Top of THE RECORDS

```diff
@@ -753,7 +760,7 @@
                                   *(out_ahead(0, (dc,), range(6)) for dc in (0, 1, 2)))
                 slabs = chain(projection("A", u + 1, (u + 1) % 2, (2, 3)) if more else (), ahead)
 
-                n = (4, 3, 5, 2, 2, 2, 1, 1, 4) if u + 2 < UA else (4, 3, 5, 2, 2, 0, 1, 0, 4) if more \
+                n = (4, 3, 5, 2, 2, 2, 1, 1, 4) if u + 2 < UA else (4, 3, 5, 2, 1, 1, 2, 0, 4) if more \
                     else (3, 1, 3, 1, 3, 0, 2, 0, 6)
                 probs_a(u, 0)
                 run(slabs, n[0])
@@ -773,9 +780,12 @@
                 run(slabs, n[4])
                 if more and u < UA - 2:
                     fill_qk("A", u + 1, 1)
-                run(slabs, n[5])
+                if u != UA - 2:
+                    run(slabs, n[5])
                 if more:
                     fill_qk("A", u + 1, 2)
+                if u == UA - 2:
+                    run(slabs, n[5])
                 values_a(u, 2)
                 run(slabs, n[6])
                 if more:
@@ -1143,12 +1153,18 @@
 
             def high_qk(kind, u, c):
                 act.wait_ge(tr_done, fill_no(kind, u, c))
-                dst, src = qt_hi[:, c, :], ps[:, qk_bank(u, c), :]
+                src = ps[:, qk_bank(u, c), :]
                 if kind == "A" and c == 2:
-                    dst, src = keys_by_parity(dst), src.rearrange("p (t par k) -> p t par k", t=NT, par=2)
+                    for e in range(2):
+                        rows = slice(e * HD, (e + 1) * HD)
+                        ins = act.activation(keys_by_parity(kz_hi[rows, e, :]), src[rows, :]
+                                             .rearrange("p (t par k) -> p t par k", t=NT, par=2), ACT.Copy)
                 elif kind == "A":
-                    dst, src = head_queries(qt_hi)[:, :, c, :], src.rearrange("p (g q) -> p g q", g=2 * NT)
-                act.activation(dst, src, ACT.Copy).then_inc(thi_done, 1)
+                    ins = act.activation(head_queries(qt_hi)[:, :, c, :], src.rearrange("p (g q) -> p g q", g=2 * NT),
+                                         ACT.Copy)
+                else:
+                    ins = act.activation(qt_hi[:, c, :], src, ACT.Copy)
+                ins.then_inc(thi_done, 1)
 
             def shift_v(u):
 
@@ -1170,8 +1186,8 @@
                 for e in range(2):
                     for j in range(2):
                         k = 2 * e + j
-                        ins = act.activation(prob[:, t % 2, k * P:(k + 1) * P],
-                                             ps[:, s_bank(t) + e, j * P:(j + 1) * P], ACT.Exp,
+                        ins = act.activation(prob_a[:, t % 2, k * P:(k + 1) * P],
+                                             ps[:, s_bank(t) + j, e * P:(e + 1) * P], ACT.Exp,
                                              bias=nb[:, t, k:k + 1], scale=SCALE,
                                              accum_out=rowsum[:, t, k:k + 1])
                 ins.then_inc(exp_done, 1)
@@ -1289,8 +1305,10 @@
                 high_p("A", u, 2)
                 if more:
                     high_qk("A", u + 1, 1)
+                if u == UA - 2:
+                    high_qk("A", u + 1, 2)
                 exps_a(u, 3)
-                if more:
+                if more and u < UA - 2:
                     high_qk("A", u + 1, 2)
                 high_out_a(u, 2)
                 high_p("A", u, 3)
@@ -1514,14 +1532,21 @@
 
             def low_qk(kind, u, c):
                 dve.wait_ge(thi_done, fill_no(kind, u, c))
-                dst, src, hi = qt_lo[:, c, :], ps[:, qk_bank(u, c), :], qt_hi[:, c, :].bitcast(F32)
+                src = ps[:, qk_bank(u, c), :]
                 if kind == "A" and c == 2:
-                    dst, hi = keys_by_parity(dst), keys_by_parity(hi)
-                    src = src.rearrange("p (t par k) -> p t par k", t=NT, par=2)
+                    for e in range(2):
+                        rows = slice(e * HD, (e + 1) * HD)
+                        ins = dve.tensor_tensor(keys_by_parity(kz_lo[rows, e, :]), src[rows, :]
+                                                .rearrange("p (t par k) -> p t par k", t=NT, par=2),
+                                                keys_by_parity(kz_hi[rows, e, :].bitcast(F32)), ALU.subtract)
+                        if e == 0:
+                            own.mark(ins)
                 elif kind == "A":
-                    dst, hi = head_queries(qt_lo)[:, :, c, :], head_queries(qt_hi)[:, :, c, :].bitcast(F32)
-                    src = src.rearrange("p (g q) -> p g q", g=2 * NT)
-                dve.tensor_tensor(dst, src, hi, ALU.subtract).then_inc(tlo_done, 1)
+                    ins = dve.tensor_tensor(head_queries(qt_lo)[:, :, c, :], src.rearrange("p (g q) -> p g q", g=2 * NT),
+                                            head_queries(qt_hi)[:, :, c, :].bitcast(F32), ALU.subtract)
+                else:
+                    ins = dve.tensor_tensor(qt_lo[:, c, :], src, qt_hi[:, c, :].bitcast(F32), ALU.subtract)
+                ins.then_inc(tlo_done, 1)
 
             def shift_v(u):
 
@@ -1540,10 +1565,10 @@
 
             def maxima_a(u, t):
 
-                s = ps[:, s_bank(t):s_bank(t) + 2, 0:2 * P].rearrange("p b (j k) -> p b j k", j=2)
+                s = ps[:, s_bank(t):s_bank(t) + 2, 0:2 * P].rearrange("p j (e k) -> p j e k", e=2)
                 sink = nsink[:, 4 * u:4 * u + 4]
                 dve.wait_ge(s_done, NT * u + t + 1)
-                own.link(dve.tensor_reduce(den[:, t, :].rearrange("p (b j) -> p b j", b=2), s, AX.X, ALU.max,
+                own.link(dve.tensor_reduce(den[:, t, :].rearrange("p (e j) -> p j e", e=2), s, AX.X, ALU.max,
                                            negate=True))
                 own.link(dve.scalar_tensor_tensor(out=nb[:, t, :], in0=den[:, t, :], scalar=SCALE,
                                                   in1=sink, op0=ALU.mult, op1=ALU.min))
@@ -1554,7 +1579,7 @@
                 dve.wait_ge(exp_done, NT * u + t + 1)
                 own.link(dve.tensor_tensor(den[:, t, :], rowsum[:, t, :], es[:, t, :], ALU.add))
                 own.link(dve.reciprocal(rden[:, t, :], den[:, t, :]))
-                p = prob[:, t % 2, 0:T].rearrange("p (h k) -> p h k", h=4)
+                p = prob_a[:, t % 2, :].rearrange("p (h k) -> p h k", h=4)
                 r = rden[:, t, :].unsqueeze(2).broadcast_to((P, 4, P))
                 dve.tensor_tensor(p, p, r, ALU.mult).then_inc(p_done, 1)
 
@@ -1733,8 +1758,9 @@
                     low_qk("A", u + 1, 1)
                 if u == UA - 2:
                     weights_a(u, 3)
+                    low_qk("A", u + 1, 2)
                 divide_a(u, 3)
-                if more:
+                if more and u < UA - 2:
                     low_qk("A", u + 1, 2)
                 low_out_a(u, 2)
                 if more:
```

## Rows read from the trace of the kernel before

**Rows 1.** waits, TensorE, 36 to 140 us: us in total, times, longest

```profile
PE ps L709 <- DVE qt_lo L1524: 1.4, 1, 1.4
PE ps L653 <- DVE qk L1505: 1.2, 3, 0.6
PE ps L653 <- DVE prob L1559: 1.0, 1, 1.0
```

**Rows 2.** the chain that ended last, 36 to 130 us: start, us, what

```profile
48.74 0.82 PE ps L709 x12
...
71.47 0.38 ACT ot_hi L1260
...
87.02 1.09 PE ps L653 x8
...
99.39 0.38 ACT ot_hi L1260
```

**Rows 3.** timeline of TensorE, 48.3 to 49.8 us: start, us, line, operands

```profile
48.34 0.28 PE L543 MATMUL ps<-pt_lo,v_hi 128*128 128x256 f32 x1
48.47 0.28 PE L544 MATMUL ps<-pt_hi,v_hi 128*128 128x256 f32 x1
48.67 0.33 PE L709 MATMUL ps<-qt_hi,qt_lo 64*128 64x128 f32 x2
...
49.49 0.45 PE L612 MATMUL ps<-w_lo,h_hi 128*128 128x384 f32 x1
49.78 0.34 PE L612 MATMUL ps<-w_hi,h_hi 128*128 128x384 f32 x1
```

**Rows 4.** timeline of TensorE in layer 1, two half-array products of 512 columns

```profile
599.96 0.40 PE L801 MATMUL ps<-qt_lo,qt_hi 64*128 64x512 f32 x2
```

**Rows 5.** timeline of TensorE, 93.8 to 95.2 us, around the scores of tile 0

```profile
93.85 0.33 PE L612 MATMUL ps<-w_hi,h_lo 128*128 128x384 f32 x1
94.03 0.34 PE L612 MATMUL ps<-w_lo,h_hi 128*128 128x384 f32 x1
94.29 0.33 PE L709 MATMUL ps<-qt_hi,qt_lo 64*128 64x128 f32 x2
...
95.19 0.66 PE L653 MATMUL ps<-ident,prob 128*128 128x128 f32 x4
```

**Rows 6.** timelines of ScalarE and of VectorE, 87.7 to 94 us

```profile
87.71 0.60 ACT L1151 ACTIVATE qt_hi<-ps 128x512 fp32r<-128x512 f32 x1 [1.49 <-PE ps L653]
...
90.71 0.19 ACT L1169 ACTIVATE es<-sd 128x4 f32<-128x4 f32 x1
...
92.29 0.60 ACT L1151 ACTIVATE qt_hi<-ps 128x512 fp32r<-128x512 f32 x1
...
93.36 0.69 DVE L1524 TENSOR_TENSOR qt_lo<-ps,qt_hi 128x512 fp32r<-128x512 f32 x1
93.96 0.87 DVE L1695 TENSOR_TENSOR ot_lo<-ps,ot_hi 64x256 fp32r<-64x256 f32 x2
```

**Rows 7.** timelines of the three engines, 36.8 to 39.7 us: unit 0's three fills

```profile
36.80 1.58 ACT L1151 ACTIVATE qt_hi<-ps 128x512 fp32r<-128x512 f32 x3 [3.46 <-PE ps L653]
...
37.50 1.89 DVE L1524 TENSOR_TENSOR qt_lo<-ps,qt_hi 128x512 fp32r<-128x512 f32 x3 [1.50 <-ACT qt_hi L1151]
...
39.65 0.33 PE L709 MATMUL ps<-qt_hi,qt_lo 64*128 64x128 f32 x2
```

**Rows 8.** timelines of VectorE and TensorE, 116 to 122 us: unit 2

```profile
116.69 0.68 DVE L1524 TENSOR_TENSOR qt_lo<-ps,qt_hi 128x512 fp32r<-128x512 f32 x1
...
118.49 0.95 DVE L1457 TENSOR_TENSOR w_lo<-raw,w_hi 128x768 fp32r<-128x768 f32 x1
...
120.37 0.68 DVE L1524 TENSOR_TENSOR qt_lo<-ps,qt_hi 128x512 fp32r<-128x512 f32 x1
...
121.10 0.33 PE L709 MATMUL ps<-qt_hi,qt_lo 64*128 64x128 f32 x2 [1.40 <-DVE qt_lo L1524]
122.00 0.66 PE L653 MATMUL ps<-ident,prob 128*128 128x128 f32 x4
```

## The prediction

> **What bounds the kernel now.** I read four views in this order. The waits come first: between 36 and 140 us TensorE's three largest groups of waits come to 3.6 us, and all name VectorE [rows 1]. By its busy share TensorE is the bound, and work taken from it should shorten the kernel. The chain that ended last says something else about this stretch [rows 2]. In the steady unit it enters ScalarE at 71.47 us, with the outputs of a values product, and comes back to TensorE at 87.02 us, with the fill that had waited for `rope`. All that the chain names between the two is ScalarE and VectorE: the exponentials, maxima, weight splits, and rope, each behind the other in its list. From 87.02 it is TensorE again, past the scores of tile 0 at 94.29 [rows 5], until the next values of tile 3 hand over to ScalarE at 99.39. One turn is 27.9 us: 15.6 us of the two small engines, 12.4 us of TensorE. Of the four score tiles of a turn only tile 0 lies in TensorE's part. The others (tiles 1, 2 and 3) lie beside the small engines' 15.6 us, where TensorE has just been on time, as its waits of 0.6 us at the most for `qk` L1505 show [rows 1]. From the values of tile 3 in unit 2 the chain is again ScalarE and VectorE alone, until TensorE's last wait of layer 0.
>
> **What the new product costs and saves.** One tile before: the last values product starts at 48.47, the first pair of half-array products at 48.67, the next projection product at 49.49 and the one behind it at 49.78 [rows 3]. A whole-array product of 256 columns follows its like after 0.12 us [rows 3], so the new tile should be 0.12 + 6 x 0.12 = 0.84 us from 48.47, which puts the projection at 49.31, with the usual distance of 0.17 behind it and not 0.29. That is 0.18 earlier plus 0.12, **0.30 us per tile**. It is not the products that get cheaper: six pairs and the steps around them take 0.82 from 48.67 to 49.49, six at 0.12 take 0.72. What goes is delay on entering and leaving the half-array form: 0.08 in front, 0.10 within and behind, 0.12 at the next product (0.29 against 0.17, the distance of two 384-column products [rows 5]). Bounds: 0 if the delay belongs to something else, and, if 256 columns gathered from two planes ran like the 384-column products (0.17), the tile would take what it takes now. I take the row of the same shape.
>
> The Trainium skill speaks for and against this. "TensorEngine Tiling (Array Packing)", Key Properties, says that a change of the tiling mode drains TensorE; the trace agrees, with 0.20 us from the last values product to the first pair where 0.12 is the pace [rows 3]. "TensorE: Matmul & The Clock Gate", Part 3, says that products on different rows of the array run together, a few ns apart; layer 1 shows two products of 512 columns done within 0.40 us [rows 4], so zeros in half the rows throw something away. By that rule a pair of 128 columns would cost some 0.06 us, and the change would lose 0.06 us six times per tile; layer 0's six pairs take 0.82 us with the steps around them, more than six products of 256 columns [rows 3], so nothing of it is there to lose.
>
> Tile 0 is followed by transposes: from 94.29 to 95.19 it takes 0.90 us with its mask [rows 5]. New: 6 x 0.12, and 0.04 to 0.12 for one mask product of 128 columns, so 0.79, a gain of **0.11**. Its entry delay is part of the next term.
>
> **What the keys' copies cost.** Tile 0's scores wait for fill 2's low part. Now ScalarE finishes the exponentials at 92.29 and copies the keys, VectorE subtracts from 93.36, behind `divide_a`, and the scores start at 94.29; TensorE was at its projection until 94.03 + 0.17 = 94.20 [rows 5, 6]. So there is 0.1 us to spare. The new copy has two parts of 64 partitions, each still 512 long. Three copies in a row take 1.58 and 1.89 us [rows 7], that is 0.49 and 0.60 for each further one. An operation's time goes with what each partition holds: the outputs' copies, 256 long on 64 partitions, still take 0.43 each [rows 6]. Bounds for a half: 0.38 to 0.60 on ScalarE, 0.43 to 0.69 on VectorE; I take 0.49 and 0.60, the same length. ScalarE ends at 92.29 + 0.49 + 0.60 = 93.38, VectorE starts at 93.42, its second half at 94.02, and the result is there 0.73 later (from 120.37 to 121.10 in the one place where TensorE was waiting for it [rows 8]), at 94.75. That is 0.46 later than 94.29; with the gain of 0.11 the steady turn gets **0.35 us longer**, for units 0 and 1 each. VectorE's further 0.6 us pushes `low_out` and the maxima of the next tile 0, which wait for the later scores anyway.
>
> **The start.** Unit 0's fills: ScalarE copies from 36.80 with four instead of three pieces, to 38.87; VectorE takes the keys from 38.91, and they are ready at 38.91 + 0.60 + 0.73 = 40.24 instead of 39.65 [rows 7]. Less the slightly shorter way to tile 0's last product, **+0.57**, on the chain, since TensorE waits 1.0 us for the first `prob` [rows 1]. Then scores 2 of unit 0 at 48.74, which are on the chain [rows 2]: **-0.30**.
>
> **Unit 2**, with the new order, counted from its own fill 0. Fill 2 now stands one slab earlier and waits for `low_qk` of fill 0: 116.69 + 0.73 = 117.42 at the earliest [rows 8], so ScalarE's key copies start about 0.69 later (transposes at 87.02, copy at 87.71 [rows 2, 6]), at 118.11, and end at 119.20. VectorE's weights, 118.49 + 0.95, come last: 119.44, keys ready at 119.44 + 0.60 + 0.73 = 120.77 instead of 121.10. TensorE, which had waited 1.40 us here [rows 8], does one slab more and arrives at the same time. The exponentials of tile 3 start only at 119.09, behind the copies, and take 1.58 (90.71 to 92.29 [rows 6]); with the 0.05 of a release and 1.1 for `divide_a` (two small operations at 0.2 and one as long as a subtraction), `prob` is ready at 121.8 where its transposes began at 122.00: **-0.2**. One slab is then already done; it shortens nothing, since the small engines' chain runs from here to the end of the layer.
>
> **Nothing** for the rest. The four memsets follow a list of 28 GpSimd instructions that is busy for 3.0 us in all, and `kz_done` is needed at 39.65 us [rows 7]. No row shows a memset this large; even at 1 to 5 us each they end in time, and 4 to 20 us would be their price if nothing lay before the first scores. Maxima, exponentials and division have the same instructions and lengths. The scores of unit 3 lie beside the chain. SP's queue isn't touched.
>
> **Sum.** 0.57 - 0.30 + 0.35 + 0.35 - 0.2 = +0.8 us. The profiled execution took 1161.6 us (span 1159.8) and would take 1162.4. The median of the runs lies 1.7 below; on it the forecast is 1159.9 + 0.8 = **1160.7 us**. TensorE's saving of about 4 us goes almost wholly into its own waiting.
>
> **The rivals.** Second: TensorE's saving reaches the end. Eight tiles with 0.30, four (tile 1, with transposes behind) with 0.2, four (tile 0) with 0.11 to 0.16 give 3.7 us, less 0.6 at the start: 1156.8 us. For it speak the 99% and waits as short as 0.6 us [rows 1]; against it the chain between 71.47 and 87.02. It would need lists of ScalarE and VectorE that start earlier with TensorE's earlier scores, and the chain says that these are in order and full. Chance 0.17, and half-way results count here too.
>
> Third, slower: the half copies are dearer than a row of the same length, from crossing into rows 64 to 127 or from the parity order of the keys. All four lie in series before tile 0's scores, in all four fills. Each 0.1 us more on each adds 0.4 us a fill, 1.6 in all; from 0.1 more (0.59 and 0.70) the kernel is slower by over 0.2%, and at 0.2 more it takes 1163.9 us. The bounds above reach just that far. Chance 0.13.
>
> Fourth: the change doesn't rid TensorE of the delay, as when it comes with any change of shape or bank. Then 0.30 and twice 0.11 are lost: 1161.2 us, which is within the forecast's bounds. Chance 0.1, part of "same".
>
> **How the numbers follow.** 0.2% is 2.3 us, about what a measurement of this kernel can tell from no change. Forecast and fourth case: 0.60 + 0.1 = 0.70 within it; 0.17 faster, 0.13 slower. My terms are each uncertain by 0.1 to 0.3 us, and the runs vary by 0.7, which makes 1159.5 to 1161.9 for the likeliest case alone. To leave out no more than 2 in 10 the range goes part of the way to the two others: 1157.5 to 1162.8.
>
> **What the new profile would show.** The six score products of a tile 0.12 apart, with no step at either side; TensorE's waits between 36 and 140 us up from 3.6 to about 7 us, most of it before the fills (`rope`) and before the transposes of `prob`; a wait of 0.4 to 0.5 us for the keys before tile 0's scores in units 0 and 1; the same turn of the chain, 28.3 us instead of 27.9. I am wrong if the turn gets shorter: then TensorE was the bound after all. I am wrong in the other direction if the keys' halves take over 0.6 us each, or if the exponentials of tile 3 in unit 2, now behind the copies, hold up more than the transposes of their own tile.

Bottom of THE RECORDS

**HOW TO COMPLETE THIS TASK**
Output the number of lines above holding the word "trace", and nothing besides it.

**WORKED SOLUTION**
2